▸ Assigned task
Write out, word for word, the part of the listing below that opens with the line containing "14. Could scores" and closes with the line containing "- mlp_bk (line", keeping both of those lines and adding no others.

Data under study below:

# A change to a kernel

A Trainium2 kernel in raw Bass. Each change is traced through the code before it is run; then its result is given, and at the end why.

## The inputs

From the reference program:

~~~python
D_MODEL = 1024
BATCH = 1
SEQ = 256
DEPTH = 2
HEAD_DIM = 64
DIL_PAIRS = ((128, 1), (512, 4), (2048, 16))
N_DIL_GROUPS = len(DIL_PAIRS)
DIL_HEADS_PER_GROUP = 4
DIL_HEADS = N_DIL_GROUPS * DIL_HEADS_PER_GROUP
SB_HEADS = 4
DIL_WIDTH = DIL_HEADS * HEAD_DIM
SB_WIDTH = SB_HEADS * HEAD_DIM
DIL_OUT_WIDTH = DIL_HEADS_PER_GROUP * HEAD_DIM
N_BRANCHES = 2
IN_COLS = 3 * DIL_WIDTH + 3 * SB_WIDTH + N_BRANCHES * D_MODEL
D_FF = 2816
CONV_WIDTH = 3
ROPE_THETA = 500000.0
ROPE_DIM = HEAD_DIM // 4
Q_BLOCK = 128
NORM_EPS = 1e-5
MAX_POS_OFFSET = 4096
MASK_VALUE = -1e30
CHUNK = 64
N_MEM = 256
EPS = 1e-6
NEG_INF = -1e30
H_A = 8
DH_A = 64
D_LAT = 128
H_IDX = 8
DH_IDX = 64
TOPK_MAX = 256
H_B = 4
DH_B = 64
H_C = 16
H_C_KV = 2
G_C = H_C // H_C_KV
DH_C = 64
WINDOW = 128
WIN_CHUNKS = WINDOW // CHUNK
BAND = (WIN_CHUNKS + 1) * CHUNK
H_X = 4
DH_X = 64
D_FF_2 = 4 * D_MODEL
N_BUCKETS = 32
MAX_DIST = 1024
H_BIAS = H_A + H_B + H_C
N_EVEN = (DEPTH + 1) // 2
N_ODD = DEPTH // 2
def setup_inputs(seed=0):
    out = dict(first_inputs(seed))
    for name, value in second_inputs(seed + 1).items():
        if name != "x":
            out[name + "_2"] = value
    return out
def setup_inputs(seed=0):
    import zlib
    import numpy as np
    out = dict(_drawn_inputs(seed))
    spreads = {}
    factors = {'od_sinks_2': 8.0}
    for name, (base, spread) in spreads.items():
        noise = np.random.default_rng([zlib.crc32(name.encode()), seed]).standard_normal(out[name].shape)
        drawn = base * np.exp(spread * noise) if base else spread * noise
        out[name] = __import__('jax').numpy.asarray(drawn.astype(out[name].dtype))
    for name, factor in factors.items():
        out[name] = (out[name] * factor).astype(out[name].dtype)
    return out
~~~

End of Data under study.
Data under study below:

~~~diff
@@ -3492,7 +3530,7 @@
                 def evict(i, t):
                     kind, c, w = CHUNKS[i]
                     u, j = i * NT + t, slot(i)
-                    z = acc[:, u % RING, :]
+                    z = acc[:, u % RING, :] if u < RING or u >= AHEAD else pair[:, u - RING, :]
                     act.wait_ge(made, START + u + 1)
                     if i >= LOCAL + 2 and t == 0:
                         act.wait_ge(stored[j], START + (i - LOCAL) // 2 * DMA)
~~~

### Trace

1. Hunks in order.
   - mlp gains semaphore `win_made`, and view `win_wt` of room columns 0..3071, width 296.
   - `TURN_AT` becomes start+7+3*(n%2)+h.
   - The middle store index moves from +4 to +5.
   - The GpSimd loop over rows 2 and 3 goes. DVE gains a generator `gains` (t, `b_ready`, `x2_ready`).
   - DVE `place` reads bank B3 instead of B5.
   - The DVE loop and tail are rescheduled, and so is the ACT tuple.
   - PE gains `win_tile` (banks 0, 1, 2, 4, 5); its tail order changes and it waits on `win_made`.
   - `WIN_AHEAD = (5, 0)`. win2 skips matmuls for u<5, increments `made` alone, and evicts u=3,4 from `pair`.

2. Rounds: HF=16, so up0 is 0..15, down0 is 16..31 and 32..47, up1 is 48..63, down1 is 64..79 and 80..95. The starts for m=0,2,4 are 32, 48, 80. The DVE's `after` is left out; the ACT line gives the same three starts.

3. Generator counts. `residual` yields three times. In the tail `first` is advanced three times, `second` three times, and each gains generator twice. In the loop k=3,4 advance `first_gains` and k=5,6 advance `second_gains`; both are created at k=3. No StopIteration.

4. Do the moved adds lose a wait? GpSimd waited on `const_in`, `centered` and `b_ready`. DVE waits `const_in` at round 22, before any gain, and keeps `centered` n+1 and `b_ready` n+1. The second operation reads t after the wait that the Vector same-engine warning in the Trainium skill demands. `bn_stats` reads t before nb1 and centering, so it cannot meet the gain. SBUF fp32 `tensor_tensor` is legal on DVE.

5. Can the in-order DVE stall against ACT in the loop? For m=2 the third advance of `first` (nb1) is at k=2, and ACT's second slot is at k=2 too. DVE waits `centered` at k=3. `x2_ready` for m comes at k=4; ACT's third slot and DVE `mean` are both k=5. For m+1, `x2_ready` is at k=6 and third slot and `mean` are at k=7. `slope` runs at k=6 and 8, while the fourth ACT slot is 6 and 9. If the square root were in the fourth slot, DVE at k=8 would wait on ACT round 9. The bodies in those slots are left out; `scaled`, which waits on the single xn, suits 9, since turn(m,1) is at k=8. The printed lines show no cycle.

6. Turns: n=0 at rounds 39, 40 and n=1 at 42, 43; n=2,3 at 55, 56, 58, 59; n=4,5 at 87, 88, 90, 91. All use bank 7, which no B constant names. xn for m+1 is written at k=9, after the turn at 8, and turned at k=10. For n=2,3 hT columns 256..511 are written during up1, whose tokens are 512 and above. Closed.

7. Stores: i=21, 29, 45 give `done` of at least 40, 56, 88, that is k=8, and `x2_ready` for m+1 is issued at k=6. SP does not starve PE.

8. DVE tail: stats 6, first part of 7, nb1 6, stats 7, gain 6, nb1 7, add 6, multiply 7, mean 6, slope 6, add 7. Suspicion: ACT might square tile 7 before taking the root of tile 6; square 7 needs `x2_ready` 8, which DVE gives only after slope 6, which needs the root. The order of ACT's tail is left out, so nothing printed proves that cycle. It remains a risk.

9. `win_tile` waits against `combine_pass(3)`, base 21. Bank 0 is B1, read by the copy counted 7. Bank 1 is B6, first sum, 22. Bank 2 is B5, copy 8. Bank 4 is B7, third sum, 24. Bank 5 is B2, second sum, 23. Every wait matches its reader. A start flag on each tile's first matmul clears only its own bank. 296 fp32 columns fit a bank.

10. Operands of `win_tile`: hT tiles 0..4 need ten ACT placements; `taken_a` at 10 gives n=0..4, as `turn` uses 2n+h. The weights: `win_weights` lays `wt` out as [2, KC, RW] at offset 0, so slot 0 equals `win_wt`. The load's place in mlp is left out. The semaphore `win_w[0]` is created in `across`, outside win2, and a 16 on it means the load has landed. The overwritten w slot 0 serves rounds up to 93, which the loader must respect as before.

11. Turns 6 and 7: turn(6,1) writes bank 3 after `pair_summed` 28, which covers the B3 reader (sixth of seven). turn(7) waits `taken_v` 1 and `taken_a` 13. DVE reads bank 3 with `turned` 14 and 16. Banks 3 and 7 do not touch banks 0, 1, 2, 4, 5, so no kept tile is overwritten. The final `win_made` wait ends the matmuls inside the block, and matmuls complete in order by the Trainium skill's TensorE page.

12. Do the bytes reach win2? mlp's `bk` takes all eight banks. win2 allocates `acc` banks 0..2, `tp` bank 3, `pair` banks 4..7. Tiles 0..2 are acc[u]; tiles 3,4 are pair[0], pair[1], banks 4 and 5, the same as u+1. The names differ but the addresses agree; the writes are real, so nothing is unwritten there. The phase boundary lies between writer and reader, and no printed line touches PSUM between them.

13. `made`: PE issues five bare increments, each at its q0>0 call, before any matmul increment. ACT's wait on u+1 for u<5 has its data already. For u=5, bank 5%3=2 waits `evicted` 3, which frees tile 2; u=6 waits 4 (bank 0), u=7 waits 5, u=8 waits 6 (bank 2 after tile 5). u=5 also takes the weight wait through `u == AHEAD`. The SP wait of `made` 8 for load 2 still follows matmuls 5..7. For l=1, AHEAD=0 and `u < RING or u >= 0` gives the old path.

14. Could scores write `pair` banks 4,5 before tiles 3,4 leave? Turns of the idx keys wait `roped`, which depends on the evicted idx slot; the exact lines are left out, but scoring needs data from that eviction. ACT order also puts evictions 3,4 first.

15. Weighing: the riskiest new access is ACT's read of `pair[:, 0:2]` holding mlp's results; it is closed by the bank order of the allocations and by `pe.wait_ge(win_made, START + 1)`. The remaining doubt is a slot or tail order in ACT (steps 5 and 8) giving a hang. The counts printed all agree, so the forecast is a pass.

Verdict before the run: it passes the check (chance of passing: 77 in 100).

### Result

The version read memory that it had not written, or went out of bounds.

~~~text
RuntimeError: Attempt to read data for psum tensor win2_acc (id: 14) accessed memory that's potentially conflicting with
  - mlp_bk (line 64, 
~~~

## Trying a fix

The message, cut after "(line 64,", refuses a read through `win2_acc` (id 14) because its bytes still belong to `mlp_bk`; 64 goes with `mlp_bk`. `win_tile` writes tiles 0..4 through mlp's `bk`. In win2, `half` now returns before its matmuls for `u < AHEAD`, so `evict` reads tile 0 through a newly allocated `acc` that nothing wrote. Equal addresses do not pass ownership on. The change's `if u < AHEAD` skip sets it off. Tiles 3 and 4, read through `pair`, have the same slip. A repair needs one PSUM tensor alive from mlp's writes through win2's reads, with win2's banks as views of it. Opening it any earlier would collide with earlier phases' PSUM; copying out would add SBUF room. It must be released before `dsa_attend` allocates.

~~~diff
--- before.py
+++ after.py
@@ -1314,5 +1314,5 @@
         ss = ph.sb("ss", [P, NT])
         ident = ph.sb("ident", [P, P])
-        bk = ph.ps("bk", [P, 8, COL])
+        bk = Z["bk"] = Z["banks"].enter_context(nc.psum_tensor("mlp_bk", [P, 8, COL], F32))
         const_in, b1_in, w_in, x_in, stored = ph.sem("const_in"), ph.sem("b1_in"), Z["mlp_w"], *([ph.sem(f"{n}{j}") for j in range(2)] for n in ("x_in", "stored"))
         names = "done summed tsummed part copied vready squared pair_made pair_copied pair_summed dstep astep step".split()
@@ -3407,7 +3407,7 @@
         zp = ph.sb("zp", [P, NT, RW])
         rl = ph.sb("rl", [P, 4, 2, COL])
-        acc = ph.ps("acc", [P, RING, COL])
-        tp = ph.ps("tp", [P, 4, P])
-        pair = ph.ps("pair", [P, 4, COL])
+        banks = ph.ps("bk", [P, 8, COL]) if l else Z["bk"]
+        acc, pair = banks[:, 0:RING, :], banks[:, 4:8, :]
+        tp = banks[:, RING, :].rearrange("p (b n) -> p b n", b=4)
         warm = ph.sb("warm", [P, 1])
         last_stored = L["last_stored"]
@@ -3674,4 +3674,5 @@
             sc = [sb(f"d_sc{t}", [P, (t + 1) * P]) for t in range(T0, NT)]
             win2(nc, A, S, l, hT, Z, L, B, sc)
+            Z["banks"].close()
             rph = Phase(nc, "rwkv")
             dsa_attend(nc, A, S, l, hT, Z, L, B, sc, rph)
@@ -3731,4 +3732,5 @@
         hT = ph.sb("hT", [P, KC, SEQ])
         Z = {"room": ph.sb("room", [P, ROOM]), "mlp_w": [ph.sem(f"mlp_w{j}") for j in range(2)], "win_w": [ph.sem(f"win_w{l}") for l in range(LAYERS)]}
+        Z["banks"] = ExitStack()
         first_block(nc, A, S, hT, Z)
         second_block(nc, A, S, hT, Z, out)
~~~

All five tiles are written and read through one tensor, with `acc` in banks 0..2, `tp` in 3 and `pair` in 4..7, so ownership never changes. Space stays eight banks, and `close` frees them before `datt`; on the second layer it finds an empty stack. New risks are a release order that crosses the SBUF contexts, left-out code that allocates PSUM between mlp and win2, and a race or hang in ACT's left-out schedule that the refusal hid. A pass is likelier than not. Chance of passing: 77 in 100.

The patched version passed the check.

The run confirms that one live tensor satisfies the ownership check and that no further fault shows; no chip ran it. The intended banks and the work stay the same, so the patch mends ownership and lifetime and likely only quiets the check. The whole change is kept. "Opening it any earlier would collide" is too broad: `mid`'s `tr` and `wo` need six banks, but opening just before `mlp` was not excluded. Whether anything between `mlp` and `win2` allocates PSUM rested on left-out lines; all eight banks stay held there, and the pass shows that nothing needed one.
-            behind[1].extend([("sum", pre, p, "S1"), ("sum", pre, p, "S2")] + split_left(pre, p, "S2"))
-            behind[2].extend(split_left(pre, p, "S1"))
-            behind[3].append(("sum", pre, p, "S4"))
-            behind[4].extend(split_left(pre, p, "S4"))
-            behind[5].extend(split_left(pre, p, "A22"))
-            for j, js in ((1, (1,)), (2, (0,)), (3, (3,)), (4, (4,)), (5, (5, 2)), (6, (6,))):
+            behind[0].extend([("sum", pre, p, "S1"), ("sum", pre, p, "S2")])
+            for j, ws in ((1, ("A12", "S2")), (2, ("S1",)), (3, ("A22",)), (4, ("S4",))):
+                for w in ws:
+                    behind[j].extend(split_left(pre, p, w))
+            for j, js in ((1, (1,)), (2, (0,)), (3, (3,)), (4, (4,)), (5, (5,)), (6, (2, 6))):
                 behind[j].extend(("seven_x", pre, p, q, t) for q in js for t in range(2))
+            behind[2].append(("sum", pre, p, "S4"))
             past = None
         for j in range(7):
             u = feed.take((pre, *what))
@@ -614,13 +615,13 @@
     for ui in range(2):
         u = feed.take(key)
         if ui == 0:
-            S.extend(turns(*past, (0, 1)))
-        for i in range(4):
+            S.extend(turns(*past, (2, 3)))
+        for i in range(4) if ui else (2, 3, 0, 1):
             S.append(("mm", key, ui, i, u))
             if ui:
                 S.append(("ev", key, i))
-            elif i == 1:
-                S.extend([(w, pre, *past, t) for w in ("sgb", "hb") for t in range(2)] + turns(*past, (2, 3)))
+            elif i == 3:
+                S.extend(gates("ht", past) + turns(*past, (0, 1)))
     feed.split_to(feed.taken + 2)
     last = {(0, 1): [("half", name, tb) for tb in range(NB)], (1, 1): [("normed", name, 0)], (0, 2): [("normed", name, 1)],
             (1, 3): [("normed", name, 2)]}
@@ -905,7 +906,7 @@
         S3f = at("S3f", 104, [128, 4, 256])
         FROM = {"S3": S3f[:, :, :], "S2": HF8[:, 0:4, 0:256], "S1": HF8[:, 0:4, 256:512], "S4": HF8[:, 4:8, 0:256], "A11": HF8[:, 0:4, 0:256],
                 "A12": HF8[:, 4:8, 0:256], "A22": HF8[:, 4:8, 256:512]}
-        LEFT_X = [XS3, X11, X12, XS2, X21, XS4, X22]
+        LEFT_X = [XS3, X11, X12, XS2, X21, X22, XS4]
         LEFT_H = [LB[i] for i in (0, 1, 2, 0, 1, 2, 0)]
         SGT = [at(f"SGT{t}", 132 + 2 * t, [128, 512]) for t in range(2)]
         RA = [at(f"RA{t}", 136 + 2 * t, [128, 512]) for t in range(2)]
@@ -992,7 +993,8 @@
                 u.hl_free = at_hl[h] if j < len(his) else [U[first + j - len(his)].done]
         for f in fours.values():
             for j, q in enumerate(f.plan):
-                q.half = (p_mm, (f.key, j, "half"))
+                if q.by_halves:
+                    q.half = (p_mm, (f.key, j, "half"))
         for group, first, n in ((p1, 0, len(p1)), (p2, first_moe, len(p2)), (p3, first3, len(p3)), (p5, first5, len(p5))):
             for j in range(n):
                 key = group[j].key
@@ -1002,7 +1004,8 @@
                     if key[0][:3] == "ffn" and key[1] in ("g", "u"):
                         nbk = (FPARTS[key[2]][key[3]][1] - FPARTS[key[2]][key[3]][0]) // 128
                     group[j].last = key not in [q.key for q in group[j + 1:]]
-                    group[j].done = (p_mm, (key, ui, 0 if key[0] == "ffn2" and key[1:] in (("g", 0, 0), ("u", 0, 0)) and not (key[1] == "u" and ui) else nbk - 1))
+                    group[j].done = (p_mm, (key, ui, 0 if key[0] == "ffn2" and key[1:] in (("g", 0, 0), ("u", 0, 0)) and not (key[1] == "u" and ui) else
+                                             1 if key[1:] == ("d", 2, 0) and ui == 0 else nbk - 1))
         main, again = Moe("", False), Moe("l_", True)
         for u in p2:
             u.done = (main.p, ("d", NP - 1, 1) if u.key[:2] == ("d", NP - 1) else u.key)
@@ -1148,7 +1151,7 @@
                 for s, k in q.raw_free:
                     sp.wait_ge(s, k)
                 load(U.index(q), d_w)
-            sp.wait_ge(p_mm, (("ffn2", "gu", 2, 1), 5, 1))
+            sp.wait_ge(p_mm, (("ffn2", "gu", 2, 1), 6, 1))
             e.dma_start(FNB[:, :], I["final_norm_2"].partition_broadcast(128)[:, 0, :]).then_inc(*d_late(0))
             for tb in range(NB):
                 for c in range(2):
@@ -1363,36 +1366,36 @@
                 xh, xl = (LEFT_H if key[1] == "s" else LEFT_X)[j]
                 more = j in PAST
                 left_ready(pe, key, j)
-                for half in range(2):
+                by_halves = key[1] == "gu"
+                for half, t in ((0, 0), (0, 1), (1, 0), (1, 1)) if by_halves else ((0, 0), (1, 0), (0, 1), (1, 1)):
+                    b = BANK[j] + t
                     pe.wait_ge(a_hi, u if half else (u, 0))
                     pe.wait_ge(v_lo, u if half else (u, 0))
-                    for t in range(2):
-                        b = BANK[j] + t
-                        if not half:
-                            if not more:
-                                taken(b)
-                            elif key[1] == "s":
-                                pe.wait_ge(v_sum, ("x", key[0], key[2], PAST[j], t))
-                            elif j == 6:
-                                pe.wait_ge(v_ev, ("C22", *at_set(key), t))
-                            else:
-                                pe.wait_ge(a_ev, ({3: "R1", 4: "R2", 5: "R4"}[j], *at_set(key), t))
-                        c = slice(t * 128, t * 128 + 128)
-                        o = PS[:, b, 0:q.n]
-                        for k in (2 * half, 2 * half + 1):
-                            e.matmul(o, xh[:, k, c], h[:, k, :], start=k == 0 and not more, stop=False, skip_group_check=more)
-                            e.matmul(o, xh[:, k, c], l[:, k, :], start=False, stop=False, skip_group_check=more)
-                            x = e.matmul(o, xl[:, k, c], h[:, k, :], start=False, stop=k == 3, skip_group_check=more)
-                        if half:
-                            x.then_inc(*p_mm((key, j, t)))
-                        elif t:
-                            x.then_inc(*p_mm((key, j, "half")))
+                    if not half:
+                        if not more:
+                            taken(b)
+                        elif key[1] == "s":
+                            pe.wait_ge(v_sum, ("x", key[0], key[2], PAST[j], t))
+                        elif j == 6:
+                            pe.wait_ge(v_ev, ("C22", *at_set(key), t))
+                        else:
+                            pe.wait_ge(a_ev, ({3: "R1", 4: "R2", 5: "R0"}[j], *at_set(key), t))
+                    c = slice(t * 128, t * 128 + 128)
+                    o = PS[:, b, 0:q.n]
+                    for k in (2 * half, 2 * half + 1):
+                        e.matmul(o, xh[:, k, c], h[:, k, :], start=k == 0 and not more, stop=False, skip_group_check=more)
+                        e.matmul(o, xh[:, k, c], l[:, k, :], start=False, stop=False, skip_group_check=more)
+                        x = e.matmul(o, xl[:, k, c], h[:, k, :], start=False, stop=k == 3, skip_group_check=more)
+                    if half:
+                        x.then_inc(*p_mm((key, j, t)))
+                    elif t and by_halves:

End of Data under study.

▸ Finished exercise
14. Could scores write `pair` banks 4,5 before tiles 3,4 leave? Turns of the idx keys wait `roped`, which depends on the evicted idx slot; the exact lines are left out, but scoring needs data from that eviction. ACT order also puts evictions 3,4 first.

15. Weighing: the riskiest new access is ACT's read of `pair[:, 0:2]` holding mlp's results; it is closed by the bank order of the allocations and by `pe.wait_ge(win_made, START + 1)`. The remaining doubt is a slot or tail order in ACT (steps 5 and 8) giving a hang. The counts printed all agree, so the forecast is a pass.

Verdict before the run: it passes the check (chance of passing: 77 in 100).

### Result

The version read memory that it had not written, or went out of bounds.

~~~text
RuntimeError: Attempt to read data for psum tensor win2_acc (id: 14) accessed memory that's potentially conflicting with
  - mlp_bk (line 64, 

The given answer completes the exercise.